▶ _Assigned task_
From the entries, return every line where the string "their" shows up.
***** Data extracts
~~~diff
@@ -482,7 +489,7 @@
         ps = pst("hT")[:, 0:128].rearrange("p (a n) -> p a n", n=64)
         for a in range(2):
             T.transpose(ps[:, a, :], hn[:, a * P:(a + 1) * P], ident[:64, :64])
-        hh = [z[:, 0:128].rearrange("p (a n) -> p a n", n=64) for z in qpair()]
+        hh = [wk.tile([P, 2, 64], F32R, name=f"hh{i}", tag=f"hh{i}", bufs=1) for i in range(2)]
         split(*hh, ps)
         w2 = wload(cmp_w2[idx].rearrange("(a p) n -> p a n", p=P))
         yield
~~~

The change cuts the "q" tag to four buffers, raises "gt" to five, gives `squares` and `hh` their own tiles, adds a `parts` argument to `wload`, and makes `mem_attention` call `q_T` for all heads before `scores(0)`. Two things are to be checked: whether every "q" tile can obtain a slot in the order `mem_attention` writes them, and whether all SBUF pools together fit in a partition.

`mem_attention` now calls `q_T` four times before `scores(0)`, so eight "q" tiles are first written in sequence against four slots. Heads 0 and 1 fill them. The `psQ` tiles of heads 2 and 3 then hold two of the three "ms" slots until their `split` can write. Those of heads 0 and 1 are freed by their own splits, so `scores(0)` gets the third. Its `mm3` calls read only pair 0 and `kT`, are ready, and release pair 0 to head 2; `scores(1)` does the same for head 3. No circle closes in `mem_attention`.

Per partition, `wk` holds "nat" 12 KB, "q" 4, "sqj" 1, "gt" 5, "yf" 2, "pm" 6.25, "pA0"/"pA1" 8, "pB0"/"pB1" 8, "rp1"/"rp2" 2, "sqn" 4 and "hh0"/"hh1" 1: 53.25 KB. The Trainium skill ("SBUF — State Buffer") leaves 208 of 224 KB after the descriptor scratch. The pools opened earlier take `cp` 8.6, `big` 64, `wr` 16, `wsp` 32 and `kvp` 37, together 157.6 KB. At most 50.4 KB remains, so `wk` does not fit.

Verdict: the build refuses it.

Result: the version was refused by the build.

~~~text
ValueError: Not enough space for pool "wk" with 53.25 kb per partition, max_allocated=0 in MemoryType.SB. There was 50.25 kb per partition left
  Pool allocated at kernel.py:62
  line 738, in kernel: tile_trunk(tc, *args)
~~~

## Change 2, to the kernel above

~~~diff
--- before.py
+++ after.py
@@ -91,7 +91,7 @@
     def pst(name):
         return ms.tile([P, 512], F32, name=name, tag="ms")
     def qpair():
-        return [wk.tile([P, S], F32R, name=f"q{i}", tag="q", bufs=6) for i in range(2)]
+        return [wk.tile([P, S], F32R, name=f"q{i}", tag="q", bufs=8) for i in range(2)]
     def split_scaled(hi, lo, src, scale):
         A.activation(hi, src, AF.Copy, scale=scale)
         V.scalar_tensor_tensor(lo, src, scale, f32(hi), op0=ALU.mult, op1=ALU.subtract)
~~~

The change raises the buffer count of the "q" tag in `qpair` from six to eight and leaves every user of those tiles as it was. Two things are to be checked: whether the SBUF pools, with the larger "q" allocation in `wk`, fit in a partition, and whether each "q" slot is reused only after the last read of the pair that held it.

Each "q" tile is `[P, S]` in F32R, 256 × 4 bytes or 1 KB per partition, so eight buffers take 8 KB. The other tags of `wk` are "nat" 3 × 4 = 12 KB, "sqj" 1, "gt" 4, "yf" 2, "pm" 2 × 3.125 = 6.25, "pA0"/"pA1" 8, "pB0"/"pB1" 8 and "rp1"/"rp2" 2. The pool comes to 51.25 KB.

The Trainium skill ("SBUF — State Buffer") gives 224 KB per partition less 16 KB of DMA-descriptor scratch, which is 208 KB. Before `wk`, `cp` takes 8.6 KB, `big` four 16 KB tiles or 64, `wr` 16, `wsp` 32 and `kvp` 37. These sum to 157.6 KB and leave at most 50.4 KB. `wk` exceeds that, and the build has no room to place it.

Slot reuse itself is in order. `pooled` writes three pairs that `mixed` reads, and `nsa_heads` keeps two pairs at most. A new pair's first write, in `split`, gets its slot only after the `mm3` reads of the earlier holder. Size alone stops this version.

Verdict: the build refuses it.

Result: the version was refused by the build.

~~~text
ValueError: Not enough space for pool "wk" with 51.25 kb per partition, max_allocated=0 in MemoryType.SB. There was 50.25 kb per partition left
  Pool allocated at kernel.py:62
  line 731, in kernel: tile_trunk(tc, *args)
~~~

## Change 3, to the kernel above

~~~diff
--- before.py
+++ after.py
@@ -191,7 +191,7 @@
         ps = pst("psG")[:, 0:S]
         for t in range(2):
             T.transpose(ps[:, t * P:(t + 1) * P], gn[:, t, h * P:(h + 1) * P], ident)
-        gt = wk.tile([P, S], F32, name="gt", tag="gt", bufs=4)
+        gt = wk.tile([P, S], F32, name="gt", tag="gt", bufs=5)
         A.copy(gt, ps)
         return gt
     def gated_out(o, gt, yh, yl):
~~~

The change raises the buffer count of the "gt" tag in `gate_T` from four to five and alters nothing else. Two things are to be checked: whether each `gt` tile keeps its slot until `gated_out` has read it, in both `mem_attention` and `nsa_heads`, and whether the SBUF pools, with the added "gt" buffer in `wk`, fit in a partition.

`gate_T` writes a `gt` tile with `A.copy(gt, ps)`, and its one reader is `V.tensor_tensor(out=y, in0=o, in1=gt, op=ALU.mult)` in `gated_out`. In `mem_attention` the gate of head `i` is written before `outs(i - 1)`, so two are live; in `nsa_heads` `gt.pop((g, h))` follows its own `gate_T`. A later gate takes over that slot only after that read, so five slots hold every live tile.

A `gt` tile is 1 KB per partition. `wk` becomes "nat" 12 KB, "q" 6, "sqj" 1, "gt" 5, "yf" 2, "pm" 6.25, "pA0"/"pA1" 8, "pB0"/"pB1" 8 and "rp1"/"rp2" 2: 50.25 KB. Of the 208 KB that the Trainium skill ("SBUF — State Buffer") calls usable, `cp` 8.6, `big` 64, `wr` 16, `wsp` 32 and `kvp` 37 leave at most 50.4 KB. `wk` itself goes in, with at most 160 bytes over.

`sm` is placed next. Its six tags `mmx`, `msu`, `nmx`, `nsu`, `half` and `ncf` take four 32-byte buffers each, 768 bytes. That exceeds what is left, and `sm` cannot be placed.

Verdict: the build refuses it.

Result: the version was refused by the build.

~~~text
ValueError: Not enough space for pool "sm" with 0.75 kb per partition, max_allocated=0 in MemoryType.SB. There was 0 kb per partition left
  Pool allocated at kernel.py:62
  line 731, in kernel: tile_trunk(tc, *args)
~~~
**********
▶ _Result_
The change cuts the "q" tag to four buffers, raises "gt" to five, gives `squares` and `hh` their own tiles, adds a `parts` argument to `wload`, and makes `mem_attention` call `q_T` for all heads before `scores(0)`. Two things are to be checked: whether every "q" tile can obtain a slot in the order `mem_attention` writes them, and whether all SBUF pools together fit in a partition.
`mem_attention` now calls `q_T` four times before `scores(0)`, so eight "q" tiles are first written in sequence against four slots. Heads 0 and 1 fill them. The `psQ` tiles of heads 2 and 3 then hold two of the three "ms" slots until their `split` can write. Those of heads 0 and 1 are freed by their own splits, so `scores(0)` gets the third. Its `mm3` calls read only pair 0 and `kT`, are ready, and release pair 0 to head 2; `scores(1)` does the same for head 3. No circle closes in `mem_attention`.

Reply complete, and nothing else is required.